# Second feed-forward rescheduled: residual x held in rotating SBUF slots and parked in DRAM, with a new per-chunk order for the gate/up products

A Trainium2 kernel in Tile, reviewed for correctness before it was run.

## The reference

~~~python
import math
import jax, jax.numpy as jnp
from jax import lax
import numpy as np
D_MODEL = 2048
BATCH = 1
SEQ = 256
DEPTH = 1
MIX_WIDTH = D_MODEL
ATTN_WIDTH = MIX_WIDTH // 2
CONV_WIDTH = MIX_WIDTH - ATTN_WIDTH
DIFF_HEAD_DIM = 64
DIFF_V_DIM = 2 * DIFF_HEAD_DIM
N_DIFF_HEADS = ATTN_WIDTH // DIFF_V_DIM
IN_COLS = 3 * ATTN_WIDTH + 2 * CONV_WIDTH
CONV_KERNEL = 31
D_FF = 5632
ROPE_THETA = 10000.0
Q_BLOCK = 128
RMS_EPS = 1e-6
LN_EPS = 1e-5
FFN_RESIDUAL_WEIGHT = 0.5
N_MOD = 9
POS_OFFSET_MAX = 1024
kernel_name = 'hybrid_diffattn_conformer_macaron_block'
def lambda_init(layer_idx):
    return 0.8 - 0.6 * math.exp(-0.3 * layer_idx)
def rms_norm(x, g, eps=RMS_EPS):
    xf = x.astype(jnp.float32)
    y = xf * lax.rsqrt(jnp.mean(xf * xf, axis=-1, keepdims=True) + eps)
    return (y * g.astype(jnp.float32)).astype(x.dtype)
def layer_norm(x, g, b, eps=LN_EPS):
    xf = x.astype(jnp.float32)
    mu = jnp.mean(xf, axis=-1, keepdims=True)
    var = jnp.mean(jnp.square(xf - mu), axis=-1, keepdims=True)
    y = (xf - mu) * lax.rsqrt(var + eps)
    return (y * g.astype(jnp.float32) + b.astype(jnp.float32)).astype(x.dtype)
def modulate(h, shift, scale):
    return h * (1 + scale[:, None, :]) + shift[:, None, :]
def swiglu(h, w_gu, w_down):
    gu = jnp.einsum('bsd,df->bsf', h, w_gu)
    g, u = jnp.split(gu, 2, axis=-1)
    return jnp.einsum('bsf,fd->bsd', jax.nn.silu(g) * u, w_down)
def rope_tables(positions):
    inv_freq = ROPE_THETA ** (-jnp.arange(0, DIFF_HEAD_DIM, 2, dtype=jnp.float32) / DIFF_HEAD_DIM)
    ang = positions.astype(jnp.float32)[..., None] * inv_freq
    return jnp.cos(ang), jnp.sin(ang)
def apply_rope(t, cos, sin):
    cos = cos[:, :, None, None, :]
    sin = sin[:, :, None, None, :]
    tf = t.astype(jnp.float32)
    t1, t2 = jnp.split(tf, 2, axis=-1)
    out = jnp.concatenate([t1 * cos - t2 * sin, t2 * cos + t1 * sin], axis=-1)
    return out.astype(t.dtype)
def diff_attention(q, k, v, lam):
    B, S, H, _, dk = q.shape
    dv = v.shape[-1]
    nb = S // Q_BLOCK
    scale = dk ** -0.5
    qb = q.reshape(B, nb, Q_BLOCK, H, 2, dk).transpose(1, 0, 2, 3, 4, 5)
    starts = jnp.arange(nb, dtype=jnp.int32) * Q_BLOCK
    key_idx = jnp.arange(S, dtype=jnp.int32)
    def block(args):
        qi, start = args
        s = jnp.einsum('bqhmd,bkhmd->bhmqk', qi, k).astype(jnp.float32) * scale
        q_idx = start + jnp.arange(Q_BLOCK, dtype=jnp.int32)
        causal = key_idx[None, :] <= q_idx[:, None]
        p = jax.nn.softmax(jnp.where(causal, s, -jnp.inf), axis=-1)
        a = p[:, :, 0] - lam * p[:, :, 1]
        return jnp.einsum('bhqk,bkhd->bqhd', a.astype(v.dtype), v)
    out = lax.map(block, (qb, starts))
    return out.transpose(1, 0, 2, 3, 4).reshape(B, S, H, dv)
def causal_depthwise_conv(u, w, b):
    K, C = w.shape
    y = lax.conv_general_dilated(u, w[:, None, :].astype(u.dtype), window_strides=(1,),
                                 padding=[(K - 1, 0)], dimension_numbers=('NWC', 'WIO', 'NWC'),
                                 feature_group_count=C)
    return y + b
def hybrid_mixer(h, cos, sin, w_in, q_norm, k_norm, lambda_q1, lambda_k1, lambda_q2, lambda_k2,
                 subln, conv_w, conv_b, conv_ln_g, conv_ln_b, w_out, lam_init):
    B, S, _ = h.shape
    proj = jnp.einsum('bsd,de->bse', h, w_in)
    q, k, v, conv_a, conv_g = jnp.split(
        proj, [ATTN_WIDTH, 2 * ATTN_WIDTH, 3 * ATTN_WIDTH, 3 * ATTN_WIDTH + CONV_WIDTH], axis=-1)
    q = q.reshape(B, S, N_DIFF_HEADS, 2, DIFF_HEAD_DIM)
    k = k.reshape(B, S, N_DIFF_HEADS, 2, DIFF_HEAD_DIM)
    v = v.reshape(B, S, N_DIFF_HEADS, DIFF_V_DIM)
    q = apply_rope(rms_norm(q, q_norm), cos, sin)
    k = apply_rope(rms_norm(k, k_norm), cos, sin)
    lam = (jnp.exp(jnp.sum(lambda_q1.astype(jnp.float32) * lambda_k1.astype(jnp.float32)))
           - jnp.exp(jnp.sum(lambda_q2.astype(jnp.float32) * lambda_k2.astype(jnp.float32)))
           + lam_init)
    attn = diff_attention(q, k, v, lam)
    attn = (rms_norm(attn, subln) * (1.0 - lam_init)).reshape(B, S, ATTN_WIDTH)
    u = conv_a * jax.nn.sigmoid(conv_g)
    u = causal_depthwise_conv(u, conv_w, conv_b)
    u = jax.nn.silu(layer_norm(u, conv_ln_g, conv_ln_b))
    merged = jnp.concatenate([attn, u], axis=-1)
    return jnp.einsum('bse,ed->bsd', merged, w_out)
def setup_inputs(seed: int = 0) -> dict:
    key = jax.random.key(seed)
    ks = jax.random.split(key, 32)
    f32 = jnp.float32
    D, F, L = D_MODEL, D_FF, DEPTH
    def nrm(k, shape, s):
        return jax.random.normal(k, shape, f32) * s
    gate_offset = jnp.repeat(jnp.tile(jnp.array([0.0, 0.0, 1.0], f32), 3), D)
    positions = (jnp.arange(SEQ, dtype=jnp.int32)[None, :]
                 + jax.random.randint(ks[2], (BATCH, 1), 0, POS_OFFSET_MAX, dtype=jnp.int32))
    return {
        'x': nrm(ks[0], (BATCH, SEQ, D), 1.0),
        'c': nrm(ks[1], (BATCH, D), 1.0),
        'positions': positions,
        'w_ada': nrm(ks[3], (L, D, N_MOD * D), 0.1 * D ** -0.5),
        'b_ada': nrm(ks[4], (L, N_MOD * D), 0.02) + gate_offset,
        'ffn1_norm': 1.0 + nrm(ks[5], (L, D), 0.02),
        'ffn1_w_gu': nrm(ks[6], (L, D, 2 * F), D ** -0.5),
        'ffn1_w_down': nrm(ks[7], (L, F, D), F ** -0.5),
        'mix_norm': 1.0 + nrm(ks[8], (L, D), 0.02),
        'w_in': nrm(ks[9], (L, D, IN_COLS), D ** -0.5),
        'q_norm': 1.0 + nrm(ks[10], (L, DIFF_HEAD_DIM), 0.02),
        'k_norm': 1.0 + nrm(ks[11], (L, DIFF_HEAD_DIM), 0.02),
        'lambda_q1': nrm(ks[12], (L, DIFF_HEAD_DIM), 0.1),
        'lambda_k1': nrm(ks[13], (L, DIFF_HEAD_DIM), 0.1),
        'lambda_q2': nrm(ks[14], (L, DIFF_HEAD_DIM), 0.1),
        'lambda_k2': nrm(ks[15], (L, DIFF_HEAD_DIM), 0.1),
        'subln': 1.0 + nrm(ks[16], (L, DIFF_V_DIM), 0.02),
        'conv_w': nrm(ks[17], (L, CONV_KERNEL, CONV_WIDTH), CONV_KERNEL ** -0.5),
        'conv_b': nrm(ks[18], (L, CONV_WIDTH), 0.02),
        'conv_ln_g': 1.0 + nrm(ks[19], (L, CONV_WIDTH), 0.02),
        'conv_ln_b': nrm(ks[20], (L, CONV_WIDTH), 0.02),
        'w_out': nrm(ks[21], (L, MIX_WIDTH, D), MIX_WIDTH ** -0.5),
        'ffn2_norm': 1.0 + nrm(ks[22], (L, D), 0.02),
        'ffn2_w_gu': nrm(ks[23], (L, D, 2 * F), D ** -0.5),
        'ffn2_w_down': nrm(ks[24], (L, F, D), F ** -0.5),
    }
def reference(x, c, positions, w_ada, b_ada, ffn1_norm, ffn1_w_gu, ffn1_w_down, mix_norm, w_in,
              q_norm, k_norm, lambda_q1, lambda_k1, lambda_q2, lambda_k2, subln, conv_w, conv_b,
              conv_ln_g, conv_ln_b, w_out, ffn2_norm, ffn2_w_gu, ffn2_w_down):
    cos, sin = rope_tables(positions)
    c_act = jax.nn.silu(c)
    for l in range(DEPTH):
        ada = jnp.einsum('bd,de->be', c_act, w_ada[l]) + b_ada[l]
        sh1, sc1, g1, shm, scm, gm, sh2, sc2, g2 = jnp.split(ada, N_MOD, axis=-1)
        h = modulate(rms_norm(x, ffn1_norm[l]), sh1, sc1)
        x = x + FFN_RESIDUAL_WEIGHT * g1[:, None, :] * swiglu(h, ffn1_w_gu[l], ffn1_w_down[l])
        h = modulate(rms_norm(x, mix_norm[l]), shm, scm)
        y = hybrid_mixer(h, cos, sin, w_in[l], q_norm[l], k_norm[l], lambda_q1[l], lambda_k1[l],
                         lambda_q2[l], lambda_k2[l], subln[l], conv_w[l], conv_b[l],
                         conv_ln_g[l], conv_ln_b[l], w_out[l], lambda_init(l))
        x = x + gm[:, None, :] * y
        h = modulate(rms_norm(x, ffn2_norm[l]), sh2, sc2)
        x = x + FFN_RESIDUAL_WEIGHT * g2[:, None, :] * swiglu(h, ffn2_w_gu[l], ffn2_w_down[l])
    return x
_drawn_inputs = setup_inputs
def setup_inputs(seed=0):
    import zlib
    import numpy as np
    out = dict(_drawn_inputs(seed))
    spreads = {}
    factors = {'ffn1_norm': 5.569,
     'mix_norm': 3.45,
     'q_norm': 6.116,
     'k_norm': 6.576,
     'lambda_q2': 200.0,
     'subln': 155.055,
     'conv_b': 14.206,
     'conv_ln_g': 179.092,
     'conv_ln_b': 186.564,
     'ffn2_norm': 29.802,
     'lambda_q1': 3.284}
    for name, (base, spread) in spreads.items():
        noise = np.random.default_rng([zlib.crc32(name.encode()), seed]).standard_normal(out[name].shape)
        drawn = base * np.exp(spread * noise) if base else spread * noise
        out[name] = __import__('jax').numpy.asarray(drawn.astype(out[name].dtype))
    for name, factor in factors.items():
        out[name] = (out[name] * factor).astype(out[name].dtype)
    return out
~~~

▸ **PROBLEM TO SOLVE**
Begin at the line above that has "a = p[:, :, 0] - lam * p[:, :, 1]" and stop after the line that has "positions = (jnp.arange(SEQ, dtype=jnp.int32)[None, :]", copying each line exactly and adding nothing else.

▸ **WRITTEN REPLY**
        a = p[:, :, 0] - lam * p[:, :, 1]
        return jnp.einsum('bhqk,bkhd->bqhd', a.astype(v.dtype), v)
    out = lax.map(block, (qb, starts))
    return out.transpose(1, 0, 2, 3, 4).reshape(B, S, H, dv)
def causal_depthwise_conv(u, w, b):
    K, C = w.shape
    y = lax.conv_general_dilated(u, w[:, None, :].astype(u.dtype), window_strides=(1,),
                                 padding=[(K - 1, 0)], dimension_numbers=('NWC', 'WIO', 'NWC'),
                                 feature_group_count=C)
    return y + b
def hybrid_mixer(h, cos, sin, w_in, q_norm, k_norm, lambda_q1, lambda_k1, lambda_q2, lambda_k2,
                 subln, conv_w, conv_b, conv_ln_g, conv_ln_b, w_out, lam_init):
    B, S, _ = h.shape
    proj = jnp.einsum('bsd,de->bse', h, w_in)
    q, k, v, conv_a, conv_g = jnp.split(
        proj, [ATTN_WIDTH, 2 * ATTN_WIDTH, 3 * ATTN_WIDTH, 3 * ATTN_WIDTH + CONV_WIDTH], axis=-1)
    q = q.reshape(B, S, N_DIFF_HEADS, 2, DIFF_HEAD_DIM)
    k = k.reshape(B, S, N_DIFF_HEADS, 2, DIFF_HEAD_DIM)
    v = v.reshape(B, S, N_DIFF_HEADS, DIFF_V_DIM)
    q = apply_rope(rms_norm(q, q_norm), cos, sin)
    k = apply_rope(rms_norm(k, k_norm), cos, sin)
    lam = (jnp.exp(jnp.sum(lambda_q1.astype(jnp.float32) * lambda_k1.astype(jnp.float32)))
           - jnp.exp(jnp.sum(lambda_q2.astype(jnp.float32) * lambda_k2.astype(jnp.float32)))
           + lam_init)
    attn = diff_attention(q, k, v, lam)
    attn = (rms_norm(attn, subln) * (1.0 - lam_init)).reshape(B, S, ATTN_WIDTH)
    u = conv_a * jax.nn.sigmoid(conv_g)
    u = causal_depthwise_conv(u, conv_w, conv_b)
    u = jax.nn.silu(layer_norm(u, conv_ln_g, conv_ln_b))
    merged = jnp.concatenate([attn, u], axis=-1)
    return jnp.einsum('bse,ed->bsd', merged, w_out)
def setup_inputs(seed: int = 0) -> dict:
    key = jax.random.key(seed)
    ks = jax.random.split(key, 32)
    f32 = jnp.float32
    D, F, L = D_MODEL, D_FF, DEPTH
    def nrm(k, shape, s):
        return jax.random.normal(k, shape, f32) * s
    gate_offset = jnp.repeat(jnp.tile(jnp.array([0.0, 0.0, 1.0], f32), 3), D)
    positions = (jnp.arange(SEQ, dtype=jnp.int32)[None, :]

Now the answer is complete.